### Problem details
Only the lines below from the one containing "then embed tiles" to the one containing "9. Does the" should be repeated, both included and unchanged.

### Records to process

BEGIN

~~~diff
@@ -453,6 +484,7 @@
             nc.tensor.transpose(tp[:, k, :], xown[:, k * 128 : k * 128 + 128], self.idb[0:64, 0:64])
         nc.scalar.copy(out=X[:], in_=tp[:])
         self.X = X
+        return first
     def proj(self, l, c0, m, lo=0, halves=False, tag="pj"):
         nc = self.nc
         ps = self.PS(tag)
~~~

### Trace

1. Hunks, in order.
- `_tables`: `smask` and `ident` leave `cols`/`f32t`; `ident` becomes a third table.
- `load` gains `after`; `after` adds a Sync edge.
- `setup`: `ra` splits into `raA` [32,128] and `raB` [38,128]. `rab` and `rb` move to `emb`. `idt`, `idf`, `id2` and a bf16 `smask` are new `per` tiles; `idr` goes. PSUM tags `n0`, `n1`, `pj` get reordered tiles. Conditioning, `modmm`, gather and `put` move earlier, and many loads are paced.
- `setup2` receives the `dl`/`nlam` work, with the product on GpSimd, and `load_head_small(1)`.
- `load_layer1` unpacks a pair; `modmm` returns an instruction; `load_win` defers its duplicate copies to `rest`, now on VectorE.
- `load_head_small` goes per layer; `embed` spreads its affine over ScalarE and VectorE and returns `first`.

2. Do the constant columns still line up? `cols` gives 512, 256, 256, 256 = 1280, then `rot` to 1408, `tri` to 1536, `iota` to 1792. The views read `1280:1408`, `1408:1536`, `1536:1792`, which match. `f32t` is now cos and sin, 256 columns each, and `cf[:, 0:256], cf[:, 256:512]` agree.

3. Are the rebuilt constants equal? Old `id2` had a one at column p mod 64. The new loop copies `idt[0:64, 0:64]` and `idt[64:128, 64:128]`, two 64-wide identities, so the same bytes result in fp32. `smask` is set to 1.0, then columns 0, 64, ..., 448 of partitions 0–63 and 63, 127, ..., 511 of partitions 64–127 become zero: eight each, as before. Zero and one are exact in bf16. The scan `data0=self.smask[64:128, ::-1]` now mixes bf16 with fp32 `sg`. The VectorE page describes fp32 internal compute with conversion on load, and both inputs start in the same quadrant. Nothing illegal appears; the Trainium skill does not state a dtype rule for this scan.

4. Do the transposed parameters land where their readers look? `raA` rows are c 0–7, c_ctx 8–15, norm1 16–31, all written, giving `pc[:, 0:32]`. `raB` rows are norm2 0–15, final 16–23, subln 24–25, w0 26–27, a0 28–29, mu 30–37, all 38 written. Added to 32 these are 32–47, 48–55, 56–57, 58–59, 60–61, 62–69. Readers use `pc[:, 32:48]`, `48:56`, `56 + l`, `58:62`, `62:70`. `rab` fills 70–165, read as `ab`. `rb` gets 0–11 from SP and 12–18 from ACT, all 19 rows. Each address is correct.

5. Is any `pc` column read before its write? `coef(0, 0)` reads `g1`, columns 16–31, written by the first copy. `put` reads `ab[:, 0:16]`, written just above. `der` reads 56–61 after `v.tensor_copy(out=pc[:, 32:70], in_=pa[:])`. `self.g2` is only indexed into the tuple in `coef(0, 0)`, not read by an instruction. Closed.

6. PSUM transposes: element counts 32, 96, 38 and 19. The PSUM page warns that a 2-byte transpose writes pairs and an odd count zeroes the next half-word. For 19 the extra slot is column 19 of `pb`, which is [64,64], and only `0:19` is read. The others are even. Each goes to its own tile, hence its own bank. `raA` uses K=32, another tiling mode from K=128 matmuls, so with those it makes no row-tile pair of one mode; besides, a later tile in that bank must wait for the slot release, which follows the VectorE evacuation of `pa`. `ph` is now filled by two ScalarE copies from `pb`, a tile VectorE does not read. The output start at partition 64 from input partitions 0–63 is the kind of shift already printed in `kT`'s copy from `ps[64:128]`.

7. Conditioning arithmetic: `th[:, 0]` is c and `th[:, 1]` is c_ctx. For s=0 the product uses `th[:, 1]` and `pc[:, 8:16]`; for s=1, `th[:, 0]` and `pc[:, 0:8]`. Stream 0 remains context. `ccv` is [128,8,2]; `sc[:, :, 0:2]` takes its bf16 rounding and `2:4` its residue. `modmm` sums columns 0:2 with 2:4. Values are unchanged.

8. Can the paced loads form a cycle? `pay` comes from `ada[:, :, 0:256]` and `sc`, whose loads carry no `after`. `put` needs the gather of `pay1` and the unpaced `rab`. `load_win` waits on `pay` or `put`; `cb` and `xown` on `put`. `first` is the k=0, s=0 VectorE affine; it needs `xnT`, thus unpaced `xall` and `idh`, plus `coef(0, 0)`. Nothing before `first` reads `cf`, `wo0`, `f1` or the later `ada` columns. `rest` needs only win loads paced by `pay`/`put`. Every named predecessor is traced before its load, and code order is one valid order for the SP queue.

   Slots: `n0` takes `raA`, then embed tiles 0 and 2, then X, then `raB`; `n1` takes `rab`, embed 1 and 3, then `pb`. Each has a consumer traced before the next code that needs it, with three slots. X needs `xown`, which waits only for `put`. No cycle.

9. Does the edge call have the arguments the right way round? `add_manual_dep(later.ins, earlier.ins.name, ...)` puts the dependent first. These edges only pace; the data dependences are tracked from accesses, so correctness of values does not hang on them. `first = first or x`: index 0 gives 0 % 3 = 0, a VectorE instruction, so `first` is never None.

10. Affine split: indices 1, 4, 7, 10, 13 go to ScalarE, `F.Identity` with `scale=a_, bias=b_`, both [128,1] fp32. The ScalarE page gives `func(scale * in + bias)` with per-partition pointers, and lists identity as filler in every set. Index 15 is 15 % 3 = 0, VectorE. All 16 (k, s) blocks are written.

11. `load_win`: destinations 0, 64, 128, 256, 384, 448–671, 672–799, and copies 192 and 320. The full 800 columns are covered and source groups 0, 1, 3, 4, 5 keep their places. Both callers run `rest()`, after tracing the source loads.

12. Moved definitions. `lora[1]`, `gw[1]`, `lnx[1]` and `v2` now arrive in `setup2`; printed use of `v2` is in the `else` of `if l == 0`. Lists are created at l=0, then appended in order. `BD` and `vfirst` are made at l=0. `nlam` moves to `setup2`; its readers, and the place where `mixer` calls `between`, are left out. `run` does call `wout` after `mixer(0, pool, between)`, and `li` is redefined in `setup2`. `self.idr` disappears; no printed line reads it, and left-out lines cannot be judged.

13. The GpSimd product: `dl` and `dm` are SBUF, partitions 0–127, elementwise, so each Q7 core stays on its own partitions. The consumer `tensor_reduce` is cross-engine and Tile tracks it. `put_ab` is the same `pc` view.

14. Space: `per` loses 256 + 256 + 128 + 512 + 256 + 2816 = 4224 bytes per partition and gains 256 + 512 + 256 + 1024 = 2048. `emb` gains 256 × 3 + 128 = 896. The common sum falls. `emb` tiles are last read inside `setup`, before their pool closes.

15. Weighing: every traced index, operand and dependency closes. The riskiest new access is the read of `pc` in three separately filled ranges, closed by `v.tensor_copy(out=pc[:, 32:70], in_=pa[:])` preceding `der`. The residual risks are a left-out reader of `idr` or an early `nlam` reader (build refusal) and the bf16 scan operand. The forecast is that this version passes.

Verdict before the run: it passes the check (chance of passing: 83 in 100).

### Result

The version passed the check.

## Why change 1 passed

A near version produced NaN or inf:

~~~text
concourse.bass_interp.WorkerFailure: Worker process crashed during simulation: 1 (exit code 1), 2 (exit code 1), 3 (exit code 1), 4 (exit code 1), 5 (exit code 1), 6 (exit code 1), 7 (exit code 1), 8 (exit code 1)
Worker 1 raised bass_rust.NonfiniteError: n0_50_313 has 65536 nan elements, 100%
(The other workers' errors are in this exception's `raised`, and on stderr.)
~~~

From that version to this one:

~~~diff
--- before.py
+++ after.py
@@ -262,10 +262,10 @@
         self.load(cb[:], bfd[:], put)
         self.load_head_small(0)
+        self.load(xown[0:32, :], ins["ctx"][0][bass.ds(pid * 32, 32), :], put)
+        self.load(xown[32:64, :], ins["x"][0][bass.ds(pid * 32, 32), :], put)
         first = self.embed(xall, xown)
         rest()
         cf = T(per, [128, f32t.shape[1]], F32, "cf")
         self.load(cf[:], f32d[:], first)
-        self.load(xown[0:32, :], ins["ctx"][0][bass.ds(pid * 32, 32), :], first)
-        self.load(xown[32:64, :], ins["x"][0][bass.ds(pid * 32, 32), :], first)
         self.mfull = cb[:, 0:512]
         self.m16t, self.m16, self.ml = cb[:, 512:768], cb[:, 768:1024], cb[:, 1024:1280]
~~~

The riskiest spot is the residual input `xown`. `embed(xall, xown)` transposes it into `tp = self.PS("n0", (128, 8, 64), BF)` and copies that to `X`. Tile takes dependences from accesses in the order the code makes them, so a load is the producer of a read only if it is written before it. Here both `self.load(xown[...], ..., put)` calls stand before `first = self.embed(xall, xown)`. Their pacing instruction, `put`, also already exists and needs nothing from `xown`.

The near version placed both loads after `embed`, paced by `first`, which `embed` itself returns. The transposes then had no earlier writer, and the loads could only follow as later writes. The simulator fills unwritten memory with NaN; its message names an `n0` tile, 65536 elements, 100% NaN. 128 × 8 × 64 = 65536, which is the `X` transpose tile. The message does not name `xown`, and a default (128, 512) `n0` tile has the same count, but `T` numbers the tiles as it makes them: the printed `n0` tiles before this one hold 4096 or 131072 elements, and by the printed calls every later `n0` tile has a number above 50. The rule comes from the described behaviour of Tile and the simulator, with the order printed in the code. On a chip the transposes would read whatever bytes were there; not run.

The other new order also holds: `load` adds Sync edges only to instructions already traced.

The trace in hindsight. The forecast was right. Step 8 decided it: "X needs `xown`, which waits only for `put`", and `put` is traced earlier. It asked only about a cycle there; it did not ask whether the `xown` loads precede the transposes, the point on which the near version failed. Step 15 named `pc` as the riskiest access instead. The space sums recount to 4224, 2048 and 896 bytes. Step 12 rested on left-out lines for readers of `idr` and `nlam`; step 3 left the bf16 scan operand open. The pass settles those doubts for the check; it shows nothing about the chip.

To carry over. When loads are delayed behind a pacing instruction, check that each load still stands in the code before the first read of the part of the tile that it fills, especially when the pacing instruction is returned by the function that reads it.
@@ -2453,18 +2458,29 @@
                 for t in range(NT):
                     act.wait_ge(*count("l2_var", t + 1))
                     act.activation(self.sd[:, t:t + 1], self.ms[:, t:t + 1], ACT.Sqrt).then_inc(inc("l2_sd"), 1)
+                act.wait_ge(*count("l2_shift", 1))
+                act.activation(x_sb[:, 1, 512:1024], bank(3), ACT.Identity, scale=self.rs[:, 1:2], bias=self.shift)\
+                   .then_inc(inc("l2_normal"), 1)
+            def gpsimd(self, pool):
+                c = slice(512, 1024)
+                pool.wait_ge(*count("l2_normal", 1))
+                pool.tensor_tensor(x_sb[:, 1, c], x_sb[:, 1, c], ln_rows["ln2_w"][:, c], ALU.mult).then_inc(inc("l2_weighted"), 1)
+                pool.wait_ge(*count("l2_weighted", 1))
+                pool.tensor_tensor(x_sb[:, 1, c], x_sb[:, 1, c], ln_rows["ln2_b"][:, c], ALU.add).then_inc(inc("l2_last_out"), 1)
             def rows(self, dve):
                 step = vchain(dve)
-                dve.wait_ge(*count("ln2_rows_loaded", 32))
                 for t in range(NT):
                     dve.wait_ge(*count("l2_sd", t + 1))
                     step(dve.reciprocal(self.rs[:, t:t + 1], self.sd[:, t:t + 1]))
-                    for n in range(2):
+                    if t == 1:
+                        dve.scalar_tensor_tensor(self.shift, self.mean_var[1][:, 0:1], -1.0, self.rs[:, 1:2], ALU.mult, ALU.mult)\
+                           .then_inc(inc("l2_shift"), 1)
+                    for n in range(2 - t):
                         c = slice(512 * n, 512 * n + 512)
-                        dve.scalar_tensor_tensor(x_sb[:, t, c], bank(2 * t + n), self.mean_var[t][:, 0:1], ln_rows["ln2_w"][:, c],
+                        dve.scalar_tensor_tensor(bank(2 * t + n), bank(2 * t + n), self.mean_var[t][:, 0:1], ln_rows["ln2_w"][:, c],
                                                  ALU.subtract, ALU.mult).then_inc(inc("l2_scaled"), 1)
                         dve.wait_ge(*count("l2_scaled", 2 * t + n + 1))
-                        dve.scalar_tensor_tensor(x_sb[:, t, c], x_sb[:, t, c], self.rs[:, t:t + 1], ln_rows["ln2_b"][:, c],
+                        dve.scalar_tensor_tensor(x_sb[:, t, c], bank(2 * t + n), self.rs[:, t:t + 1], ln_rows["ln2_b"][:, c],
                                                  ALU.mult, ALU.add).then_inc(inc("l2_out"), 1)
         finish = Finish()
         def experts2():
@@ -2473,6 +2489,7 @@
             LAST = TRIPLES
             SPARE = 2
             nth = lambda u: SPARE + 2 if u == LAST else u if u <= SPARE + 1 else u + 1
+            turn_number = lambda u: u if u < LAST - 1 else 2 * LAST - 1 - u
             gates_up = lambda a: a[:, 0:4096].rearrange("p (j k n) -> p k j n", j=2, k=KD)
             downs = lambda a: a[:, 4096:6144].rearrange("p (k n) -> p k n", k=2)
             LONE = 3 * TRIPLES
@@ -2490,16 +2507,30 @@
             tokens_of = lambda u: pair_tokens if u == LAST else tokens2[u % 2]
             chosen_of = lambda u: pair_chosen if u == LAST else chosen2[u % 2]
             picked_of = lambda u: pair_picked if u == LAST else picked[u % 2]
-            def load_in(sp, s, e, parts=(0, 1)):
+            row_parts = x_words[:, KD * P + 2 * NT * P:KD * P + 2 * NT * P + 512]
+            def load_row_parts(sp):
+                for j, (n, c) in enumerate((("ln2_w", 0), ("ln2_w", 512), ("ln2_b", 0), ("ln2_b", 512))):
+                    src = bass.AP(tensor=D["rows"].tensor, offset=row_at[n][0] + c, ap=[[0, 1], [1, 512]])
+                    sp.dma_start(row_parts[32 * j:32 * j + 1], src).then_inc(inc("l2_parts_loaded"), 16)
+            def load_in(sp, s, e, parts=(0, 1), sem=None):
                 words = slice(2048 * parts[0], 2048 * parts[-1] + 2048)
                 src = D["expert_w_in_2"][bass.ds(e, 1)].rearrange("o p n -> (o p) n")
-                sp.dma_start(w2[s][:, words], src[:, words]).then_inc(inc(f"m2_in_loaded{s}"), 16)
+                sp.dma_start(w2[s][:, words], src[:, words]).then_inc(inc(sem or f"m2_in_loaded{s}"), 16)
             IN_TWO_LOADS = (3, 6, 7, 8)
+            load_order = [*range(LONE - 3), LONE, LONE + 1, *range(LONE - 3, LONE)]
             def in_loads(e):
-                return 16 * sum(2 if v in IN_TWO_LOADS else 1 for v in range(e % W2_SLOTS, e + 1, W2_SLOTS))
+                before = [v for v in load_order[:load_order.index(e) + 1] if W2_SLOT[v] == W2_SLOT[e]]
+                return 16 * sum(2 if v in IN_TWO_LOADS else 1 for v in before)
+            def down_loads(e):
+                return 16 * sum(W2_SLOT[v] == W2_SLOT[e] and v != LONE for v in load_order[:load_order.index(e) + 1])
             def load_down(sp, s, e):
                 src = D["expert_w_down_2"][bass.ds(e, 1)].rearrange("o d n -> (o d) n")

END

### Result of this task
   Slots: `n0` takes `raA`, then embed tiles 0 and 2, then X, then `raB`; `n1` takes `rab`, embed 1 and 3, then `pb`. Each has a consumer traced before the next code that needs it, with three slots. X needs `xown`, which waits only for `put`. No cycle.

9. Does the edge call have the arguments the right way round? `add_manual_dep(later.ins, earlier.ins.name, ...)` puts the dependent first. These edges only pace; the data dependences are tracked from accesses, so correctness of values does not hang on them. `first = first or x`: index 0 gives 0 % 3 = 0, a VectorE instruction, so `first` is never None.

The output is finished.